## What to produce:
Go through the entries below and report how many lines contain the string "squares". Nothing but the number is wanted.

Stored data
═══

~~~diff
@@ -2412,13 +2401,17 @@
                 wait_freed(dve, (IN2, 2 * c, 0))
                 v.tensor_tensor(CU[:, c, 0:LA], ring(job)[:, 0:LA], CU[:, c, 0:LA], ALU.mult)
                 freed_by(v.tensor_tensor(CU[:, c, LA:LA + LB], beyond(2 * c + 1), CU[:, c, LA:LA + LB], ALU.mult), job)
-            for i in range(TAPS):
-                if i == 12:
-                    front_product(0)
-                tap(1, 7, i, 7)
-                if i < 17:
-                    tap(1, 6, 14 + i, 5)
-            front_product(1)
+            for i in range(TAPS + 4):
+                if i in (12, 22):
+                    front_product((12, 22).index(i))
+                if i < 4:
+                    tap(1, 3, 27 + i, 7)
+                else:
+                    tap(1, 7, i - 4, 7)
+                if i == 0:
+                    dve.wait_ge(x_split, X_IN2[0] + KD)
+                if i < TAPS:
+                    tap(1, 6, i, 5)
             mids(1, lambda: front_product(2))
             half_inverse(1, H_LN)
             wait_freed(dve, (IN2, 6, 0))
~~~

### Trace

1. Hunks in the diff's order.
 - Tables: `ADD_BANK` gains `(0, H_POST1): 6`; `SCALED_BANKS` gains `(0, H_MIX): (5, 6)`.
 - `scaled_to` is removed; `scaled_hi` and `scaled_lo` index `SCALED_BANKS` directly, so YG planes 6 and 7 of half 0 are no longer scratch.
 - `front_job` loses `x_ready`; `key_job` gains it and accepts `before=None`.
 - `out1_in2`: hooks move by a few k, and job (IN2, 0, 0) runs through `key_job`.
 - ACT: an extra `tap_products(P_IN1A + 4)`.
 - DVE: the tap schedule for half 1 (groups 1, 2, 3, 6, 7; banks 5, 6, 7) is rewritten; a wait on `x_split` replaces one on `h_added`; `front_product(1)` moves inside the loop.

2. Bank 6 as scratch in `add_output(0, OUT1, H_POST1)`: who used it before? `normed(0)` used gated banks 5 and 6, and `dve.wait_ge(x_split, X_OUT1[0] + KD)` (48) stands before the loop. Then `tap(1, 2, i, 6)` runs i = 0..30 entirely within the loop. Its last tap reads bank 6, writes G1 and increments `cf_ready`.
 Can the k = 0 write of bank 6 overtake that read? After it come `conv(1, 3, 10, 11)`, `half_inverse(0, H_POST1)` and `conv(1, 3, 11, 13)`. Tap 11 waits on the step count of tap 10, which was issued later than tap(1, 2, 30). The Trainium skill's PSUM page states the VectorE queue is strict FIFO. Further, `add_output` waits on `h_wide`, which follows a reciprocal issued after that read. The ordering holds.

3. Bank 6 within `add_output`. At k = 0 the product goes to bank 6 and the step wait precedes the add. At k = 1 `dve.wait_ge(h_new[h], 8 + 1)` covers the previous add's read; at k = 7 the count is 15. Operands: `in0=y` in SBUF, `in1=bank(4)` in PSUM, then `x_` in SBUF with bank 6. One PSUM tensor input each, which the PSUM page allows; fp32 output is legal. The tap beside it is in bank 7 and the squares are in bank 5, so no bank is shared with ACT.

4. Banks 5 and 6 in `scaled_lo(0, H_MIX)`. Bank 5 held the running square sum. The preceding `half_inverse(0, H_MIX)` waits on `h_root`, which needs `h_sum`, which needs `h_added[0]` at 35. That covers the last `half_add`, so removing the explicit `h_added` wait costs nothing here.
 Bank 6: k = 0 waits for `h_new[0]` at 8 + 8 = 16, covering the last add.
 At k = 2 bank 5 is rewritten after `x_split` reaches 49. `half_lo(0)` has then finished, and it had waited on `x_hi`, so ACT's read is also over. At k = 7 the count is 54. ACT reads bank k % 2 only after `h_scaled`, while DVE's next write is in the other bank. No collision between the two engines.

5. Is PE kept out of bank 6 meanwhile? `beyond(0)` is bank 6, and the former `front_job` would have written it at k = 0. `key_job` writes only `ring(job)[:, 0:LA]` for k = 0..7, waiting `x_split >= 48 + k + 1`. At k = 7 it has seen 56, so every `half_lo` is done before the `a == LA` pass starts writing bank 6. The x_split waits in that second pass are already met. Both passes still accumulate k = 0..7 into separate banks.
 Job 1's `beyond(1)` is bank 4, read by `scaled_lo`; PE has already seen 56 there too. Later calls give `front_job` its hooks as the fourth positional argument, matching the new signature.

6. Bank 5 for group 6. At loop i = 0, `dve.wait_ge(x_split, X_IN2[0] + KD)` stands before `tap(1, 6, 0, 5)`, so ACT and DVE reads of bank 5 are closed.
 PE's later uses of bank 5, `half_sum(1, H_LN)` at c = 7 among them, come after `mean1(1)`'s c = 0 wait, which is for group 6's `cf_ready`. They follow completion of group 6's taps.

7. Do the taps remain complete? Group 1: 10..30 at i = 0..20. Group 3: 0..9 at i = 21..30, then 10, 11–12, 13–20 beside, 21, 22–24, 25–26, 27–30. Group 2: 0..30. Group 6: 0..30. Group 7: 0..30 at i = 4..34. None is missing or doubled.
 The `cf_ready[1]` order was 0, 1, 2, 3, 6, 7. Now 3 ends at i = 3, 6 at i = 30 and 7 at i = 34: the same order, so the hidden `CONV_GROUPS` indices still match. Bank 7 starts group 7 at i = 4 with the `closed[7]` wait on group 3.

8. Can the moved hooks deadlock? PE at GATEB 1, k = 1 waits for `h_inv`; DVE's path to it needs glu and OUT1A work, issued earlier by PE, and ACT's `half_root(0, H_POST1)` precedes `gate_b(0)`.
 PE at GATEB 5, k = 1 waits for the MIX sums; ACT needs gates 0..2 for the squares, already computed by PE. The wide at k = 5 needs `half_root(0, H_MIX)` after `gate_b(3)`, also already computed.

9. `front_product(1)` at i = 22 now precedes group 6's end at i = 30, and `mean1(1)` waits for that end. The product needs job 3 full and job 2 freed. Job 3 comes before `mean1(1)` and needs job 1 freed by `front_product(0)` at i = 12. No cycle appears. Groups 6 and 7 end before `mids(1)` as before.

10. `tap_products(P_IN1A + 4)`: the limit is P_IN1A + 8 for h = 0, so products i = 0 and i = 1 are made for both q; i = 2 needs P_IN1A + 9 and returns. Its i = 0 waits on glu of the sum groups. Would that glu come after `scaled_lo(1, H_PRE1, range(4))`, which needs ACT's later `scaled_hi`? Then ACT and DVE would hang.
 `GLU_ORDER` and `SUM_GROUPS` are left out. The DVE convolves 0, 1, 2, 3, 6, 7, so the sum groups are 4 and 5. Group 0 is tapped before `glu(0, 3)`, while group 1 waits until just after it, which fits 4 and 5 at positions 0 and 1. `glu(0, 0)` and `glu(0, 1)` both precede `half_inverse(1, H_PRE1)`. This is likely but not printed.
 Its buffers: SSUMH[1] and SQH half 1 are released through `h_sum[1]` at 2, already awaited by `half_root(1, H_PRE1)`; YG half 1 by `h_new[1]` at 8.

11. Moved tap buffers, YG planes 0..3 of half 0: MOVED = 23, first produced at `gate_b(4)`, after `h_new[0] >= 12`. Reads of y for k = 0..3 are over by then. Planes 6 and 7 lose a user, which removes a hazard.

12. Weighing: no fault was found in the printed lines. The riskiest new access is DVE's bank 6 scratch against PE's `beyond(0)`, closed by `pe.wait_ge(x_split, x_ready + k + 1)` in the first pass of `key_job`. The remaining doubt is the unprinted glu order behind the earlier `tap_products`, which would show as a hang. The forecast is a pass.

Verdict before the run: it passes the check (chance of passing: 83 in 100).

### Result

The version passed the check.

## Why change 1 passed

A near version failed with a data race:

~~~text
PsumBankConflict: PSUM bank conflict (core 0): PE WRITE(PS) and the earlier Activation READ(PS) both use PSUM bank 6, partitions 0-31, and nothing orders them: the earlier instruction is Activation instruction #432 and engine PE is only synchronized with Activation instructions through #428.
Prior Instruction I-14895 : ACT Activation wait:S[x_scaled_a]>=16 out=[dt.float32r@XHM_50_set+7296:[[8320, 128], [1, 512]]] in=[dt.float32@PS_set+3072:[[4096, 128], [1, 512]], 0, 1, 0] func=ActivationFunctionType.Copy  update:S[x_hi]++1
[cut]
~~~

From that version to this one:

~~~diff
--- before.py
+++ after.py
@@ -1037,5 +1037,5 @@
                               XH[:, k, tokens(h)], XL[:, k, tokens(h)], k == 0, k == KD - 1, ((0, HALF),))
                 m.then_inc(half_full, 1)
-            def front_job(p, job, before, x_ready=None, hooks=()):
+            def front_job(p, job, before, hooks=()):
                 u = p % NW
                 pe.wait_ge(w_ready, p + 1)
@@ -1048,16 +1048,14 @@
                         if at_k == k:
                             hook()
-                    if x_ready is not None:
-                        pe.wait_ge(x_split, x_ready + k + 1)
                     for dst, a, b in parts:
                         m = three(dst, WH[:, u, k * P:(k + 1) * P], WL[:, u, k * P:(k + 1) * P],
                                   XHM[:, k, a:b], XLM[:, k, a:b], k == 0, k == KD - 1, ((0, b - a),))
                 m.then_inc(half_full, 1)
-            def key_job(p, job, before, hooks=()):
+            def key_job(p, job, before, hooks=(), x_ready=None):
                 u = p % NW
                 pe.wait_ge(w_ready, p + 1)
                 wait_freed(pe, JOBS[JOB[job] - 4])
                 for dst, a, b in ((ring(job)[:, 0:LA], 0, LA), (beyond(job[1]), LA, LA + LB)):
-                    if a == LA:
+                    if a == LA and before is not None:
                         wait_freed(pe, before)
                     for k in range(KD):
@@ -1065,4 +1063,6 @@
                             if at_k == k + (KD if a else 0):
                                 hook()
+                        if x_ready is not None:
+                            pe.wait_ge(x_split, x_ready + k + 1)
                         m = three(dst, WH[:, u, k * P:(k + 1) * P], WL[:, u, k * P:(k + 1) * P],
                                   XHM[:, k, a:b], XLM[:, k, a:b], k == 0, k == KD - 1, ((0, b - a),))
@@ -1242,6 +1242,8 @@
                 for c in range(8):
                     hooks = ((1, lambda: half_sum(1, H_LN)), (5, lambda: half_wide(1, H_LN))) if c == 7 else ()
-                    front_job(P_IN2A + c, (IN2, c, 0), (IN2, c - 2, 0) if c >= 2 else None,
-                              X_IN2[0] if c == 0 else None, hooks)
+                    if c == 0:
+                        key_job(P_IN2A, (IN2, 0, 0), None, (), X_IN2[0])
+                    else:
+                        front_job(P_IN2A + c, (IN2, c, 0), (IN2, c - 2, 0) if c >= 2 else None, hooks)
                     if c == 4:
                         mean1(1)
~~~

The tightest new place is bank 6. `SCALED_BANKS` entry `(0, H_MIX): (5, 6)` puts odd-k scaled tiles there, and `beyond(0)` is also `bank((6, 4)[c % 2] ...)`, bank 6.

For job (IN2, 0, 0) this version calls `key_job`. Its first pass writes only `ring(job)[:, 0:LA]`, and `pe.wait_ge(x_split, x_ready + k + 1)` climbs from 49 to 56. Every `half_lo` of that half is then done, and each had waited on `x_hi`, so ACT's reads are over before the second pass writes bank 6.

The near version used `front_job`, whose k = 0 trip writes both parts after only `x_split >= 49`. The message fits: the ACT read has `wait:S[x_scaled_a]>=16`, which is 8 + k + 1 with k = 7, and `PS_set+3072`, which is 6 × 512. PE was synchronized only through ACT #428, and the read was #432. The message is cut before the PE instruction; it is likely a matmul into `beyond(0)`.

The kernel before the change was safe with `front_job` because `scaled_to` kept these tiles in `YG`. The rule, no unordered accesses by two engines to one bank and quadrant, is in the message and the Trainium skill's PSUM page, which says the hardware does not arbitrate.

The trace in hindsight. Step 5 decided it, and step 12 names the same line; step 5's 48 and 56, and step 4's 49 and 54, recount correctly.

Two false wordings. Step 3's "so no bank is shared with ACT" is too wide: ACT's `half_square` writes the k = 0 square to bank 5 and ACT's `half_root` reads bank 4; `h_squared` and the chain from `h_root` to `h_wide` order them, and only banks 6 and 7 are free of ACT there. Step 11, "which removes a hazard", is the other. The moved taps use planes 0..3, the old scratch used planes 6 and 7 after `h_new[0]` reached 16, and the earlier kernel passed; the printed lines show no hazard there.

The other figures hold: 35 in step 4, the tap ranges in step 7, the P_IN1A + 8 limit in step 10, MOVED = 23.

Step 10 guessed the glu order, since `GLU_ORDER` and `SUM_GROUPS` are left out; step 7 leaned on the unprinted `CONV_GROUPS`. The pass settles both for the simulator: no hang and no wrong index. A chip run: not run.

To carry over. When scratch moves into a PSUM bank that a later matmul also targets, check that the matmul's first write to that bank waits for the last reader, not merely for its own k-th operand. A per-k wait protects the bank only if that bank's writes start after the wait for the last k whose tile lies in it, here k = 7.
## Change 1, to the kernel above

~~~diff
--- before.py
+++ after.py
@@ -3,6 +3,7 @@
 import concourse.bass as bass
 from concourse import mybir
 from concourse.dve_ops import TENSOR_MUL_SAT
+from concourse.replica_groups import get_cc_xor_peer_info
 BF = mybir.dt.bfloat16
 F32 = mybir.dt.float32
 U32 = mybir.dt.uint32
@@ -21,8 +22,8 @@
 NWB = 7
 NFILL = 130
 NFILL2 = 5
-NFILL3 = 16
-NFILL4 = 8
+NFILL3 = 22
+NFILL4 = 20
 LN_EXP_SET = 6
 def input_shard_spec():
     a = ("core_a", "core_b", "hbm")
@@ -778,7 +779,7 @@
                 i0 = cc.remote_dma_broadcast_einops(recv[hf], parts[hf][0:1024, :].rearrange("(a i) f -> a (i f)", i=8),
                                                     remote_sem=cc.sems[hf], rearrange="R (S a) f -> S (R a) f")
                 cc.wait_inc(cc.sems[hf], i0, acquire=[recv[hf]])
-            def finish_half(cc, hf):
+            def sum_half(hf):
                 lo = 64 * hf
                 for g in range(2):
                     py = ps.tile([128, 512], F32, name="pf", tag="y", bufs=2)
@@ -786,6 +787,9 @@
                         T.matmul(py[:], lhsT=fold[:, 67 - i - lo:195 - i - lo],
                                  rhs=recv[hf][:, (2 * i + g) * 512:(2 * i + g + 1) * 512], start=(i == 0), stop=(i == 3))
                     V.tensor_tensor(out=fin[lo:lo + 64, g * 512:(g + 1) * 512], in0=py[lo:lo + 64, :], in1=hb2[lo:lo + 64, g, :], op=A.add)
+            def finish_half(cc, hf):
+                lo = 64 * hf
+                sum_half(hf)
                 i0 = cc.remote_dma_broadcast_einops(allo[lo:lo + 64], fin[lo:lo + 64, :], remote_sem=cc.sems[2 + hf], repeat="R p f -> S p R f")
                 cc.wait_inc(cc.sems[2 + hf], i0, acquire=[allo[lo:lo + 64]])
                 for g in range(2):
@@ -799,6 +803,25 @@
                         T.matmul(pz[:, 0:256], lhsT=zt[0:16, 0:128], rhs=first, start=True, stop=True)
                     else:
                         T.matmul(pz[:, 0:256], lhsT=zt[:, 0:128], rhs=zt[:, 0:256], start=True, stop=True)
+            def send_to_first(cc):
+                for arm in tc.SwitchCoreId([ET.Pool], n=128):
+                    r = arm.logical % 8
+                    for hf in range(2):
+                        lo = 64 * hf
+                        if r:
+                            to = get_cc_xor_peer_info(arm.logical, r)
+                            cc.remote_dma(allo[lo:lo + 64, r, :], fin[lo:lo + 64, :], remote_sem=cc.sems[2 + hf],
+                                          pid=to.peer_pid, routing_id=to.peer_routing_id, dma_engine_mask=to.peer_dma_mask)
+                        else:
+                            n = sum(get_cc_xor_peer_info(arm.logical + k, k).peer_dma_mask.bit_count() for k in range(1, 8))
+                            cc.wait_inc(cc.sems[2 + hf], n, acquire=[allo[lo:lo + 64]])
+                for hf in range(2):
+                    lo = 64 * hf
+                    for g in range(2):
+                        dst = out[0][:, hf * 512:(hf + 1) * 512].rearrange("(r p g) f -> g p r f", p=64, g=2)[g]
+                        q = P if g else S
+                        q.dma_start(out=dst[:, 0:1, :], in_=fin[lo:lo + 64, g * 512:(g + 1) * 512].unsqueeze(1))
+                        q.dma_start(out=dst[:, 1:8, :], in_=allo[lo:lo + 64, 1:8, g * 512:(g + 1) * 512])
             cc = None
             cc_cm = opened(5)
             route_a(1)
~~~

═══

## Exercise response:
2